_INSTRUCTIONS FOR THE TASK_
The line holding "## Change 1, to the kernel above" and all lines that follow it to the end of the data: return these exactly, and nothing more.

Dataset entries
◇ ◇ ◇ ◇ ◇ ◇ ◇
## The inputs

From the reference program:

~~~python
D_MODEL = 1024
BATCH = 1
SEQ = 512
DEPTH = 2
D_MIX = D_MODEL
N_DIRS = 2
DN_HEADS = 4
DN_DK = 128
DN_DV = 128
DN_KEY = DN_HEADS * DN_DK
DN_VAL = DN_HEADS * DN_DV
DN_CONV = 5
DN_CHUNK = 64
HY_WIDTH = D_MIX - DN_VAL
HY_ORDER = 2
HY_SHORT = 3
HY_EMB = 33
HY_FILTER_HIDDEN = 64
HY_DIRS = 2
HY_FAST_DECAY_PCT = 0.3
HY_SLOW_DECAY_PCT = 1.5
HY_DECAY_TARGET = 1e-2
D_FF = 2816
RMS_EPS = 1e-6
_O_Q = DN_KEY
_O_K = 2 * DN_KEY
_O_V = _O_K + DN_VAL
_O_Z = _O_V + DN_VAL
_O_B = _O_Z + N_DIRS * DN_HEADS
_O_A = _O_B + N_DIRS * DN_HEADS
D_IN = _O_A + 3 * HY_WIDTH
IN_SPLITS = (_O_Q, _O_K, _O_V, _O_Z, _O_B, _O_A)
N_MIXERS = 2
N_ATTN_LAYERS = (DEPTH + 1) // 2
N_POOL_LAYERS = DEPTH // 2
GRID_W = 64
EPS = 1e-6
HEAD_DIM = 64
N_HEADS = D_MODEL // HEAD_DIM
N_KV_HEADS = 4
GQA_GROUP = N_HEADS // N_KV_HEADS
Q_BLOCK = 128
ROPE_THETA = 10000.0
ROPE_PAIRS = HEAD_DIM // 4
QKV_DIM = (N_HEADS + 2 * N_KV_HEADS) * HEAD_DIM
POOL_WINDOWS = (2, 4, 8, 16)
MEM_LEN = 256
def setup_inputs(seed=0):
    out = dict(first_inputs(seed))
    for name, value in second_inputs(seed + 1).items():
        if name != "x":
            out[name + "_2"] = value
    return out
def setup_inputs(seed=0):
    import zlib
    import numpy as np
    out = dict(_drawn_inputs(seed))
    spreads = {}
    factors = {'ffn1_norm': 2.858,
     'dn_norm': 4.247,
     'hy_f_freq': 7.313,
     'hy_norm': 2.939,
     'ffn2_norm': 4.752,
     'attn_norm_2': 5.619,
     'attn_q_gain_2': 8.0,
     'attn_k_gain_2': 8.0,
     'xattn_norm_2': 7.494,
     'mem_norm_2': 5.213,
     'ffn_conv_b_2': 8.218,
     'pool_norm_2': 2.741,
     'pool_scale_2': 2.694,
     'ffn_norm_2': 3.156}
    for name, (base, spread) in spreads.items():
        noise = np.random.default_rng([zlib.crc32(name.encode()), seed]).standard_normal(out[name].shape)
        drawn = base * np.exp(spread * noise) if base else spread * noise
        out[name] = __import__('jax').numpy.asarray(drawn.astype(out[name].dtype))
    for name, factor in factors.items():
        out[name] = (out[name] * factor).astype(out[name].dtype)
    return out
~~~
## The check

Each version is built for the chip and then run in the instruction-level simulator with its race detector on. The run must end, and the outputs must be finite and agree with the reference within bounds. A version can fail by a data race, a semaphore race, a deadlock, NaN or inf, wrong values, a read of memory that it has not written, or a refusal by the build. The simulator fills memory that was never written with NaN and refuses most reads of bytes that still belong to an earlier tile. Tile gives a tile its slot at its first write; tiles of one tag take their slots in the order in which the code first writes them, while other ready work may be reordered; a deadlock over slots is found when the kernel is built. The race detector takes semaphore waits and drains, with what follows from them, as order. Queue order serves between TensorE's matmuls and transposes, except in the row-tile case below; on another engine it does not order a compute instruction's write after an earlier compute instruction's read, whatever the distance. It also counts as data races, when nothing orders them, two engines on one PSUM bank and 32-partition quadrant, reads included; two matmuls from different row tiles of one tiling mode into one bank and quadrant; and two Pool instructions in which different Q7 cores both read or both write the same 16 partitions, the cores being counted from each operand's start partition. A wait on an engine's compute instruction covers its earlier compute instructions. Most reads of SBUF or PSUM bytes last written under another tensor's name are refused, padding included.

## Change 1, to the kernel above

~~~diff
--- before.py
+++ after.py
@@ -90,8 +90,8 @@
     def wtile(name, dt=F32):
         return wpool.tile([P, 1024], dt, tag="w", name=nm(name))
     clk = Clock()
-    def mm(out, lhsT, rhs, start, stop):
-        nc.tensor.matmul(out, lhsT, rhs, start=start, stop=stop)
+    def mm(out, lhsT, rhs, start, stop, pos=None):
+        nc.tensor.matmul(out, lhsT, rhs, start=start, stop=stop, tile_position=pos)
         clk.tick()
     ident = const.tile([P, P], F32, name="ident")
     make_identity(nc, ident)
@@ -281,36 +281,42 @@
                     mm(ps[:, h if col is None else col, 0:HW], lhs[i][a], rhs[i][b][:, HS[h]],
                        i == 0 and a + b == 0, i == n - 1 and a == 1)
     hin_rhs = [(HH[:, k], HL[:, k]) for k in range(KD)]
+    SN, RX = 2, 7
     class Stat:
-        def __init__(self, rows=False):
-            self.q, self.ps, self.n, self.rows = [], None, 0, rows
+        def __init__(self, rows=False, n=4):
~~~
◇ ◇ ◇ ◇ ◇ ◇ ◇
_ANSWER AREA_
## Change 1, to the kernel above

~~~diff
--- before.py
+++ after.py
@@ -90,8 +90,8 @@
     def wtile(name, dt=F32):
         return wpool.tile([P, 1024], dt, tag="w", name=nm(name))
     clk = Clock()
-    def mm(out, lhsT, rhs, start, stop):
-        nc.tensor.matmul(out, lhsT, rhs, start=start, stop=stop)
+    def mm(out, lhsT, rhs, start, stop, pos=None):
+        nc.tensor.matmul(out, lhsT, rhs, start=start, stop=stop, tile_position=pos)
         clk.tick()
     ident = const.tile([P, P], F32, name="ident")
     make_identity(nc, ident)
@@ -281,36 +281,42 @@
                     mm(ps[:, h if col is None else col, 0:HW], lhs[i][a], rhs[i][b][:, HS[h]],
                        i == 0 and a + b == 0, i == n - 1 and a == 1)
     hin_rhs = [(HH[:, k], HL[:, k]) for k in range(KD)]
+    SN, RX = 2, 7
     class Stat:
-        def __init__(self, rows=False):
-            self.q, self.ps, self.n, self.rows = [], None, 0, rows
+        def __init__(self, rows=False, n=4):
~~~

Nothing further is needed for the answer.